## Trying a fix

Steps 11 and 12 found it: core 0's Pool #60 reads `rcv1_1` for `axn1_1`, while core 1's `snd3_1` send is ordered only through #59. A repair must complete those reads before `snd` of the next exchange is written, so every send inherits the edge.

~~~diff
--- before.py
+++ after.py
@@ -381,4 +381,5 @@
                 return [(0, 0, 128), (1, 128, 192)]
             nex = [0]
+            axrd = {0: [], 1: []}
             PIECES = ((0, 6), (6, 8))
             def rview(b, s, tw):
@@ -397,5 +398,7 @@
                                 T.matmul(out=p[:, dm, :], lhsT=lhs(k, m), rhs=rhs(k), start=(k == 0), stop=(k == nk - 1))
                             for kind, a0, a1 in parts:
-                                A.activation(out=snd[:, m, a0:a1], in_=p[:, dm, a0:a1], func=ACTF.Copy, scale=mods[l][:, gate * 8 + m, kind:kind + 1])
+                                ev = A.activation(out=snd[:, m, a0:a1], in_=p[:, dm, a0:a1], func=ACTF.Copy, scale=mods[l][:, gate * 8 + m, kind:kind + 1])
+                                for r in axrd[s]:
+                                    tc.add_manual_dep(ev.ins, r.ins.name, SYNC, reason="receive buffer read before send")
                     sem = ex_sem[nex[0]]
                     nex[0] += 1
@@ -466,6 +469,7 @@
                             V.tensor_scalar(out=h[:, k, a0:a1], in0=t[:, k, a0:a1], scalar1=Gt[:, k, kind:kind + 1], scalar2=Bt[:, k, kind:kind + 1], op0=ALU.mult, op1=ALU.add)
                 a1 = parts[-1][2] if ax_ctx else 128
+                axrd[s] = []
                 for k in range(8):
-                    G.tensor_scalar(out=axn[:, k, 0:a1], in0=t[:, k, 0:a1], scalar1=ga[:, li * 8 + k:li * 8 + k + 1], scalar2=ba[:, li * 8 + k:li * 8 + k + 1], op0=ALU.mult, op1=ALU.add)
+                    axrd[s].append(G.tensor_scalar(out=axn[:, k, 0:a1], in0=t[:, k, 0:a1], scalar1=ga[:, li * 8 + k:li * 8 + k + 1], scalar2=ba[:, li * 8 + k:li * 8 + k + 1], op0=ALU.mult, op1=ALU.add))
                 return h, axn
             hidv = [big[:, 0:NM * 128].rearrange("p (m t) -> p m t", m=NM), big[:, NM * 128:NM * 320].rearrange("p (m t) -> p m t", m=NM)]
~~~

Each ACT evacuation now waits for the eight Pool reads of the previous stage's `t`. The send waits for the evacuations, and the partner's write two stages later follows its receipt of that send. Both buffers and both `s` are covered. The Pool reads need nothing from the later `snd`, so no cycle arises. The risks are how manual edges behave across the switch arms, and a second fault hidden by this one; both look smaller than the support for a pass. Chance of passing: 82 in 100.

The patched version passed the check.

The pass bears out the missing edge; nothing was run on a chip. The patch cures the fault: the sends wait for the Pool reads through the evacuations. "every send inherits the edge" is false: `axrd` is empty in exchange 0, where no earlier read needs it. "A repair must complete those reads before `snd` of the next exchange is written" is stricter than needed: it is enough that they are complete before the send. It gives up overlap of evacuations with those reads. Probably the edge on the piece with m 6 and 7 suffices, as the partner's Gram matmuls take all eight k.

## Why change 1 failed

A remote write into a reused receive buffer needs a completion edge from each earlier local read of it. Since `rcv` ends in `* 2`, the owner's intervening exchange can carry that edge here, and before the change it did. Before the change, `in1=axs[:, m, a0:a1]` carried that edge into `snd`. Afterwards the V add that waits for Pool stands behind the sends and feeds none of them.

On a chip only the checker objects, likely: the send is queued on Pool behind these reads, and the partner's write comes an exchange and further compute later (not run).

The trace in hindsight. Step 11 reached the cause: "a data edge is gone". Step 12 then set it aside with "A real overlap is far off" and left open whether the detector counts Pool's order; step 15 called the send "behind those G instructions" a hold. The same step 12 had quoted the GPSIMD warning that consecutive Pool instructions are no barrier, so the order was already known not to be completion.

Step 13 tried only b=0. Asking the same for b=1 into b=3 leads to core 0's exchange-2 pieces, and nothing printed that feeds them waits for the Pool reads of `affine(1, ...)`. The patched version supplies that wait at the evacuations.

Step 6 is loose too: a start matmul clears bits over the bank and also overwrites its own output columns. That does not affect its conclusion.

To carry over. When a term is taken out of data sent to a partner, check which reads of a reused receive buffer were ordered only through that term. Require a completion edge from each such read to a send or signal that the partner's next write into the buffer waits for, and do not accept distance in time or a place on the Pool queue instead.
...
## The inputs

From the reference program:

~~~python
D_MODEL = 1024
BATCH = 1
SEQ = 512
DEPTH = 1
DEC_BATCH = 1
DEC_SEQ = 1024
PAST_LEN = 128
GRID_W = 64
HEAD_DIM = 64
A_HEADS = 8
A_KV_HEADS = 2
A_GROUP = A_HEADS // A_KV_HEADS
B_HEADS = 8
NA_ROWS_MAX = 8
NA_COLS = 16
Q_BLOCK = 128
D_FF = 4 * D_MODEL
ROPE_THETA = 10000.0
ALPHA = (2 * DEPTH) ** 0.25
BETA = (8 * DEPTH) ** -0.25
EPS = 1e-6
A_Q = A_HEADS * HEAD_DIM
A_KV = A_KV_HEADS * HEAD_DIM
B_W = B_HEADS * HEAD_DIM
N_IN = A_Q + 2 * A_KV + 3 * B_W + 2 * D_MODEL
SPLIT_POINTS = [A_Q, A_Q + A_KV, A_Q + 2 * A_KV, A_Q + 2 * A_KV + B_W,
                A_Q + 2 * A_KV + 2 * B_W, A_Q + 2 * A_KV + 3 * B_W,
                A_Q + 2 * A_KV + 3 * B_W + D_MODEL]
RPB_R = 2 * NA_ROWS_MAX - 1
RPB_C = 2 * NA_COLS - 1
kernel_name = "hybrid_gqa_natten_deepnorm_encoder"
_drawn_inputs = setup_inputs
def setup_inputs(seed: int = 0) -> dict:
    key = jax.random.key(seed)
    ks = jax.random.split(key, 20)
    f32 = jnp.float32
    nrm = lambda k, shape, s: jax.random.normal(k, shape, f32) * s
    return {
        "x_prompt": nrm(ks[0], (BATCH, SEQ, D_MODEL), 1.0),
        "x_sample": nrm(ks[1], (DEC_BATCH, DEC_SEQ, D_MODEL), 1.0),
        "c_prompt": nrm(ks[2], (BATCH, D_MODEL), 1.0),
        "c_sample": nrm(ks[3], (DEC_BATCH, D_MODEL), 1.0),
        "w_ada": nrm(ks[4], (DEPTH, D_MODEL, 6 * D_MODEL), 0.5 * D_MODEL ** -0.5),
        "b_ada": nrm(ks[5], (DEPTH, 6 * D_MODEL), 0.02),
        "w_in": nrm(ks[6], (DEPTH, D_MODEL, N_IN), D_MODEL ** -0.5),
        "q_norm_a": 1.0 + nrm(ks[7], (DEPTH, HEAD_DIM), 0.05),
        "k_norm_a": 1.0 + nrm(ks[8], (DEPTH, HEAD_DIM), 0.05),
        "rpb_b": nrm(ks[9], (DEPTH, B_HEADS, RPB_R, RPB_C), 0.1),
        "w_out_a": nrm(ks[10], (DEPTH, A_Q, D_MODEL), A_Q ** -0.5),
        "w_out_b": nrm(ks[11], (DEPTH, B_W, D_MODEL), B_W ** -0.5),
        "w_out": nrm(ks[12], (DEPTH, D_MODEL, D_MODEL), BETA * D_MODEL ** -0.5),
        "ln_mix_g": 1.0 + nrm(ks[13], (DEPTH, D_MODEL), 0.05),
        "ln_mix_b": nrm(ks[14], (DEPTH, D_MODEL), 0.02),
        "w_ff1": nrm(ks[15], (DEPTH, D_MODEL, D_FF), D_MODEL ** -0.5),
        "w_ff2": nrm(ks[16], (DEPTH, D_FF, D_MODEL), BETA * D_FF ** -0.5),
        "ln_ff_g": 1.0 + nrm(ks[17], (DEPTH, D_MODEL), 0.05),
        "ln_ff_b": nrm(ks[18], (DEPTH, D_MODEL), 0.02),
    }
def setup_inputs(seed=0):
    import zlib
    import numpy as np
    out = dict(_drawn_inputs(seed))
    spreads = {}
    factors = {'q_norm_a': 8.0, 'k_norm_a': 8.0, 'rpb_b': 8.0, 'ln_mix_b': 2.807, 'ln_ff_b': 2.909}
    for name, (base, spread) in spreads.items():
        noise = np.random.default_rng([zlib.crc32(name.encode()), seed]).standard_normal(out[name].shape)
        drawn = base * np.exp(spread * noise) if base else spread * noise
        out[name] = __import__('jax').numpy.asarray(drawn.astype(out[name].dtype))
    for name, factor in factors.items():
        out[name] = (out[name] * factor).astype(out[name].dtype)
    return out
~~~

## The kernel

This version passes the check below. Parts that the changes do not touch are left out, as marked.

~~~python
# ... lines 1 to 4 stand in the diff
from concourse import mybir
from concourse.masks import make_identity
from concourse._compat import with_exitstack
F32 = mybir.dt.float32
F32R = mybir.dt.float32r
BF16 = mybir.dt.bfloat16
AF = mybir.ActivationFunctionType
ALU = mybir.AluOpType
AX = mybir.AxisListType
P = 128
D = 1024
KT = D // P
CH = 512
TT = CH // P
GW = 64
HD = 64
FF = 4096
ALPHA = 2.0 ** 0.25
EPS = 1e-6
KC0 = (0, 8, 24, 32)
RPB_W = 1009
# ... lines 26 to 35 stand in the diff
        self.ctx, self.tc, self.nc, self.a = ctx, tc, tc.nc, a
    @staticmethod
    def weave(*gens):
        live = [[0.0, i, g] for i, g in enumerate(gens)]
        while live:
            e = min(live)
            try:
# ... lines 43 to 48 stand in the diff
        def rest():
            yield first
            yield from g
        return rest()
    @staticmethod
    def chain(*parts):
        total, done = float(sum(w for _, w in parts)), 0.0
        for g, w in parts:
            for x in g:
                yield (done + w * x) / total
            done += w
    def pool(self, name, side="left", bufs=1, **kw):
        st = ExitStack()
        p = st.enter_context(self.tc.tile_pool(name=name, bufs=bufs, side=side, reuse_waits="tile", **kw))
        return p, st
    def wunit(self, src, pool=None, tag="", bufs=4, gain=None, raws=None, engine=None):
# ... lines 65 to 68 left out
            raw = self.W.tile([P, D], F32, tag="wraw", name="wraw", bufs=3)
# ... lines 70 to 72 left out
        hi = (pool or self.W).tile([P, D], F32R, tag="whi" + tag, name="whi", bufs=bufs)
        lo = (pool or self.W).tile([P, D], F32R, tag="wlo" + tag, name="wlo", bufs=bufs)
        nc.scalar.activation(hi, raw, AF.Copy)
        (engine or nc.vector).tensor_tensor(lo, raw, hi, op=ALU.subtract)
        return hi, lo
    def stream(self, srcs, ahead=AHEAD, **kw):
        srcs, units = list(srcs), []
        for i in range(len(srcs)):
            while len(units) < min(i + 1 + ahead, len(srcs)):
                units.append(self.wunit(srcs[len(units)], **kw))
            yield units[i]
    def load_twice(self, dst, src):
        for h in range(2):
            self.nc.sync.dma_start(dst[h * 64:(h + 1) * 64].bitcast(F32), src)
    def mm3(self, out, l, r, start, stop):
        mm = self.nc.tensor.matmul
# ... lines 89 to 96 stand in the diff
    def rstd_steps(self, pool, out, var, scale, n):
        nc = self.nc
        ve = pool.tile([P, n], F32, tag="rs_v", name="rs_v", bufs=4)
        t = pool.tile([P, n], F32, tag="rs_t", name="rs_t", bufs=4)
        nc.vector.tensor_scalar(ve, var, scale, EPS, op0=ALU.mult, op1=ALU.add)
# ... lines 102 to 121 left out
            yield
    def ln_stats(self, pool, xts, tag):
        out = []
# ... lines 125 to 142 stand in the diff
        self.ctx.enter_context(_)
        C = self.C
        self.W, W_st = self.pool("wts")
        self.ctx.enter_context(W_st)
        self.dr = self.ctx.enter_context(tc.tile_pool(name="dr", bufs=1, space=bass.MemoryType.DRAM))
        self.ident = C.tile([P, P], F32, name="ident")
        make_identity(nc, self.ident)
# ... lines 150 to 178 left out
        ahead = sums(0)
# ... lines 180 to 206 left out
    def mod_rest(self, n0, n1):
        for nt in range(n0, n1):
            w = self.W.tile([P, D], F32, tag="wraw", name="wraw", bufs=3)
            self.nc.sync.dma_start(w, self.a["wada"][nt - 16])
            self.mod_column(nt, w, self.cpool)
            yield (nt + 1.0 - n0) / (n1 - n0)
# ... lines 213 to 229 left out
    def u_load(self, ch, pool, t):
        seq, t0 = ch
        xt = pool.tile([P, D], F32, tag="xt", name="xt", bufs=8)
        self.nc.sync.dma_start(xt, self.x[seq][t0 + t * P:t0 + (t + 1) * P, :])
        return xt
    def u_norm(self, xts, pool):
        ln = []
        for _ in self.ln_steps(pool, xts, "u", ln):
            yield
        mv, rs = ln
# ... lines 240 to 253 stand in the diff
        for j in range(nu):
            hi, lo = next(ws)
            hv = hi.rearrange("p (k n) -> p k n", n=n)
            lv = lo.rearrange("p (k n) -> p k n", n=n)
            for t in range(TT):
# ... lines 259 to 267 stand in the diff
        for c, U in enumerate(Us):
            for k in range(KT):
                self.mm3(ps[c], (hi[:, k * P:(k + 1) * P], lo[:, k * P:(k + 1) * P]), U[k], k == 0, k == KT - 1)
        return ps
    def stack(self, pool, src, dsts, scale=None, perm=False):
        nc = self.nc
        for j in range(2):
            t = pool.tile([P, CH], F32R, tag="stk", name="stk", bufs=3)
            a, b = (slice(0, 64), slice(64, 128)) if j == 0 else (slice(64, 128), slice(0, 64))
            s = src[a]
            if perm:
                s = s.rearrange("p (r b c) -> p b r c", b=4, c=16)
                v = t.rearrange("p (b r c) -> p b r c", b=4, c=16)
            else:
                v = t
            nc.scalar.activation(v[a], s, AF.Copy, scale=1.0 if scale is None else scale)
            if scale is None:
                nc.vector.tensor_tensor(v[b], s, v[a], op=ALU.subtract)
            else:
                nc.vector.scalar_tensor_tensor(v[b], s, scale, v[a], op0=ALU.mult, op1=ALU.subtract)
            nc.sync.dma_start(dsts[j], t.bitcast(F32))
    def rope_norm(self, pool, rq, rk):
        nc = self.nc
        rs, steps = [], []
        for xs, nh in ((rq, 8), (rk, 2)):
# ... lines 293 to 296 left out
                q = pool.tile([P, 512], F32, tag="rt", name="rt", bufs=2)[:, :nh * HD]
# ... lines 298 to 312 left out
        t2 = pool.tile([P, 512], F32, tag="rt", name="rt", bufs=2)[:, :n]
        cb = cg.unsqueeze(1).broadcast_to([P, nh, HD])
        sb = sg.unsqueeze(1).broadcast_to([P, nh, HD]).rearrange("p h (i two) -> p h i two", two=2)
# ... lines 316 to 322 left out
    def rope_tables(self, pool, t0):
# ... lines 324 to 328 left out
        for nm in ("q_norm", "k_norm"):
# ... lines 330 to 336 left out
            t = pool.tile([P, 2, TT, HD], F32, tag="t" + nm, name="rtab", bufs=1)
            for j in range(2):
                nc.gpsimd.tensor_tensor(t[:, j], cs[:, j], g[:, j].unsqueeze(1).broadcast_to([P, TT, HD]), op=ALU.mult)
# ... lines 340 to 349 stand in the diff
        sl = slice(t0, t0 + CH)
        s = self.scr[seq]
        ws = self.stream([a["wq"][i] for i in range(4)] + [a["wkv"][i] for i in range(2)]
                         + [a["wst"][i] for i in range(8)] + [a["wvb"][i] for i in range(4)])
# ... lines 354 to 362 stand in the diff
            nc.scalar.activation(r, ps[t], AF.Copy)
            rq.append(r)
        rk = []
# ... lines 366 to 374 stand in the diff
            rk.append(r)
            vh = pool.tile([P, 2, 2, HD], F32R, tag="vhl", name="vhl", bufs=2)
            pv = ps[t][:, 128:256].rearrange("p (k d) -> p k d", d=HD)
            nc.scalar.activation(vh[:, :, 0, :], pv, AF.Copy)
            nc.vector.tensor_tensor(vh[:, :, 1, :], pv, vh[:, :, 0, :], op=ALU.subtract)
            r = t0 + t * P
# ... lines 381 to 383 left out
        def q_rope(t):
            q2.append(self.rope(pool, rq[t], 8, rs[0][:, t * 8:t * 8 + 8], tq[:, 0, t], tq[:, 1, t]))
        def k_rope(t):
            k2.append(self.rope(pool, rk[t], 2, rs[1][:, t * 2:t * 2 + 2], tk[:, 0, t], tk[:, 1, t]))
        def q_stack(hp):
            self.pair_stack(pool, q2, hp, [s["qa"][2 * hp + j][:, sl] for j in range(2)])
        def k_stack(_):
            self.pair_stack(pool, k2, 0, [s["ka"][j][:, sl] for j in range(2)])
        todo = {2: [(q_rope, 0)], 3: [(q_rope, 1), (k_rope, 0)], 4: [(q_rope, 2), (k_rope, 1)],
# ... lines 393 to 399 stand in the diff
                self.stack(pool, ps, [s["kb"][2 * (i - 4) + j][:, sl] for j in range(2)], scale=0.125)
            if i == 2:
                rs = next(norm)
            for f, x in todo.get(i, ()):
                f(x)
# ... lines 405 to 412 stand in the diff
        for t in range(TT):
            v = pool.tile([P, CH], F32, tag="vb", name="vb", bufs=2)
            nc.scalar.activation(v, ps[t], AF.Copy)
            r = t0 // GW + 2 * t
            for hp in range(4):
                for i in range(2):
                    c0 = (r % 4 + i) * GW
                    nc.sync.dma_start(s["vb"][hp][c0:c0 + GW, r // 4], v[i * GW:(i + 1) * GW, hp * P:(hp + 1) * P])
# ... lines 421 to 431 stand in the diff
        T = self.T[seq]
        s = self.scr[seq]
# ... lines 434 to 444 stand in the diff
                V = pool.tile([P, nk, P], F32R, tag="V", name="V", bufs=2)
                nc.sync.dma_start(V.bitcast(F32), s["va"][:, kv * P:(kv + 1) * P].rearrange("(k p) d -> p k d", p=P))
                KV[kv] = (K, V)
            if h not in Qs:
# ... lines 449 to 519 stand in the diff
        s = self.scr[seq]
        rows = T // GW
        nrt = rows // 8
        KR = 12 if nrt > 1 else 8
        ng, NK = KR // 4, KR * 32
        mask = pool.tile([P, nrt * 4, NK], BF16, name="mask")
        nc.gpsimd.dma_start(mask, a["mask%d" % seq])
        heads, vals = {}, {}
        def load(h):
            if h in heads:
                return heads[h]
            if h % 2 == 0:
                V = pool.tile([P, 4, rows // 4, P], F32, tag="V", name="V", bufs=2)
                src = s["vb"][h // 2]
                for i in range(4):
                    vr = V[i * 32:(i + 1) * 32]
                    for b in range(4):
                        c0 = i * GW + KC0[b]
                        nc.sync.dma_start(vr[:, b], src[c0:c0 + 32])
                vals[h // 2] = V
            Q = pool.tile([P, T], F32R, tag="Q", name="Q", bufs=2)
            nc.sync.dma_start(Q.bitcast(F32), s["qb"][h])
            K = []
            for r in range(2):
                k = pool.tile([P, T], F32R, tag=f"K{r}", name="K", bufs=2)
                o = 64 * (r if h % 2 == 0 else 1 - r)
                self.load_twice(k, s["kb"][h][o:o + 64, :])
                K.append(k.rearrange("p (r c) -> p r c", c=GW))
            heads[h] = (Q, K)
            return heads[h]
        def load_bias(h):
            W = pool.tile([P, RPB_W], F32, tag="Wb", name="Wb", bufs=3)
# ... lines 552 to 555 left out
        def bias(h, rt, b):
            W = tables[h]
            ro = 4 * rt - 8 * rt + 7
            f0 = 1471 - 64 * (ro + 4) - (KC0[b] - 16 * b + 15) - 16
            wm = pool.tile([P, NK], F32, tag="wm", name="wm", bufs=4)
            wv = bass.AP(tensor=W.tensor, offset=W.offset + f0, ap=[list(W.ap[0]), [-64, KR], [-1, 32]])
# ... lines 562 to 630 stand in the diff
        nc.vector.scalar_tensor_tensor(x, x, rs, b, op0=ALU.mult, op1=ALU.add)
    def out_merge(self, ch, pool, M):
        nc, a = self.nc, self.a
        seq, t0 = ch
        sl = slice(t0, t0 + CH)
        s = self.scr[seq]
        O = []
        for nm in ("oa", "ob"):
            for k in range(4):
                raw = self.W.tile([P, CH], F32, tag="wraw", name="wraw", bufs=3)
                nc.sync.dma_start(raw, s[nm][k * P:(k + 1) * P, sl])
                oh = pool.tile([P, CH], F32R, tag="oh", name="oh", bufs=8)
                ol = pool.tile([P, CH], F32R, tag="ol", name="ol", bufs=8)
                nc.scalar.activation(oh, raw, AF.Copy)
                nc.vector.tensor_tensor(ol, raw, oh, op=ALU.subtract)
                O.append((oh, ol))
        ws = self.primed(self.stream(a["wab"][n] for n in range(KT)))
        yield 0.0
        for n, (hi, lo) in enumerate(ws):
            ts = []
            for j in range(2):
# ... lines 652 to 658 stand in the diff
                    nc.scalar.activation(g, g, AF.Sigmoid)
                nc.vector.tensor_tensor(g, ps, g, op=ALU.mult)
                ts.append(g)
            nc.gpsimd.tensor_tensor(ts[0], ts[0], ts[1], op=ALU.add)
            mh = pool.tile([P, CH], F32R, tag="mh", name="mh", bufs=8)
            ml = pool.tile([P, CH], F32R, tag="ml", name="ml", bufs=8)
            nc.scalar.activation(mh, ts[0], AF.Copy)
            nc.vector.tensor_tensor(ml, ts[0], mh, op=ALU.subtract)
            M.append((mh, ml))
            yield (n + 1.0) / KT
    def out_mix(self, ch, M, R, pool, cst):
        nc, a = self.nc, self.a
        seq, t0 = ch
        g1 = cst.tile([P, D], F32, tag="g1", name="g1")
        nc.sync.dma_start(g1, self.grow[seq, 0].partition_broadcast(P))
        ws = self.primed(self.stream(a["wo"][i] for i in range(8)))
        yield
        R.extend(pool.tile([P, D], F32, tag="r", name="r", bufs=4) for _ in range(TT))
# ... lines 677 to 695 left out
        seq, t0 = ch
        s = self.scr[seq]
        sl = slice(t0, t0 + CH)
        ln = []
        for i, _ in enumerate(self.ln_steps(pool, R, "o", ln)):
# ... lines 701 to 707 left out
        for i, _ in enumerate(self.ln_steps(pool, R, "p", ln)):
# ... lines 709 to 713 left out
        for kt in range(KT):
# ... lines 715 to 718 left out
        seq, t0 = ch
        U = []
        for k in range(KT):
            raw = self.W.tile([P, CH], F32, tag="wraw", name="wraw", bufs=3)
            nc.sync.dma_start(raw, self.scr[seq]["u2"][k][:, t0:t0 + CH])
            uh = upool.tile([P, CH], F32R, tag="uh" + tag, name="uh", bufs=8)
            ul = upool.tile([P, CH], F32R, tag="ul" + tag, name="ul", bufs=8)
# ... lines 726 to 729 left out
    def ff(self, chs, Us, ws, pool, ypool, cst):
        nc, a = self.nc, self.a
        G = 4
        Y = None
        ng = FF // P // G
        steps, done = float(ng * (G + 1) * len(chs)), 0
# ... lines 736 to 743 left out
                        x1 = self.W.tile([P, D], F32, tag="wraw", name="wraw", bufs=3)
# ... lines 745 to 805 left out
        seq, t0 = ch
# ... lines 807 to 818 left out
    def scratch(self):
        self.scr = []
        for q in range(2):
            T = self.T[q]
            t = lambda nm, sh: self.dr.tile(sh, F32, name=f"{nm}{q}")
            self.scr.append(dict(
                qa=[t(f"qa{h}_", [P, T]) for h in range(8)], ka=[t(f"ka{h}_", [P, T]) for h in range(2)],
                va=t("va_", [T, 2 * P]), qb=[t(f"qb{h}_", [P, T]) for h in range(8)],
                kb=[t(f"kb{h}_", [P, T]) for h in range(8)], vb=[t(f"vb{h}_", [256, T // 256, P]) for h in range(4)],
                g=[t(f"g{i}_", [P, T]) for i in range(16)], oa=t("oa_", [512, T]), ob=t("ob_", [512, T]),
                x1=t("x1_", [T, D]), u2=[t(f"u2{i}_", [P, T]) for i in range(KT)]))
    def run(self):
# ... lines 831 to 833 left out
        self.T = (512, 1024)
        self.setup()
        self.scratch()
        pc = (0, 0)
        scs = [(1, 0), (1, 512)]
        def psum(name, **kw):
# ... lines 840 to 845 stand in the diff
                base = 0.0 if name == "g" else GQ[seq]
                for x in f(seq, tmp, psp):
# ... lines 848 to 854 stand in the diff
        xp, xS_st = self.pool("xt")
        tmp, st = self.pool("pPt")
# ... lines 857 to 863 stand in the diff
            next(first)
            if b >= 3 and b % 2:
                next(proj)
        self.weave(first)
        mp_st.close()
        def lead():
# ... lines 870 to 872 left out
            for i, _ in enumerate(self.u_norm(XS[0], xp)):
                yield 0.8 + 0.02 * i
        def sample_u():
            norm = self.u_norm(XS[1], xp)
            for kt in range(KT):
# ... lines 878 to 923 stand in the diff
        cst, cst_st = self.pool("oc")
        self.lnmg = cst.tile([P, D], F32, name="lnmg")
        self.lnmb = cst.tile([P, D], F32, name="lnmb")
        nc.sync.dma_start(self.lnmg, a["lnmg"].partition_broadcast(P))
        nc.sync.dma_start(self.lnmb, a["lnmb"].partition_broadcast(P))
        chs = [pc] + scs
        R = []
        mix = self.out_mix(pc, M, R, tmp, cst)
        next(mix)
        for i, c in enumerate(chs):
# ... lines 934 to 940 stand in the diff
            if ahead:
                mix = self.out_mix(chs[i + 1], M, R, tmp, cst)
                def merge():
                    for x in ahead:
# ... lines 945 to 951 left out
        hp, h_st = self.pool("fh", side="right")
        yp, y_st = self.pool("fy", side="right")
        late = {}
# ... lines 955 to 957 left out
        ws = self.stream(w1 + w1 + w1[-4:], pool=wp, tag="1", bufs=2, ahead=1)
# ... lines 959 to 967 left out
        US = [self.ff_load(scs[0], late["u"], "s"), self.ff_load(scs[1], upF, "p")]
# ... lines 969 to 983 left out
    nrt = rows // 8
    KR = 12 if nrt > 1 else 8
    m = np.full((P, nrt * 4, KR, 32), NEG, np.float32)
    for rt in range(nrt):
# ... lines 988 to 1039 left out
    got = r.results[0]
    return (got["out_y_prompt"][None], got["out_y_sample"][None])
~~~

▸ **About this task**:
The answer is the lines above between the line holding "## Trying a fix" and the line holding "-397,5 +398,7 @@", inclusive, each written out exactly, and no others.

▸ **Output for this task**:
## Trying a fix

Steps 11 and 12 found it: core 0's Pool #60 reads `rcv1_1` for `axn1_1`, while core 1's `snd3_1` send is ordered only through #59. A repair must complete those reads before `snd` of the next exchange is written, so every send inherits the edge.

~~~diff
--- before.py
+++ after.py
@@ -381,4 +381,5 @@
                 return [(0, 0, 128), (1, 128, 192)]
             nex = [0]
+            axrd = {0: [], 1: []}
             PIECES = ((0, 6), (6, 8))
             def rview(b, s, tw):
@@ -397,5 +398,7 @@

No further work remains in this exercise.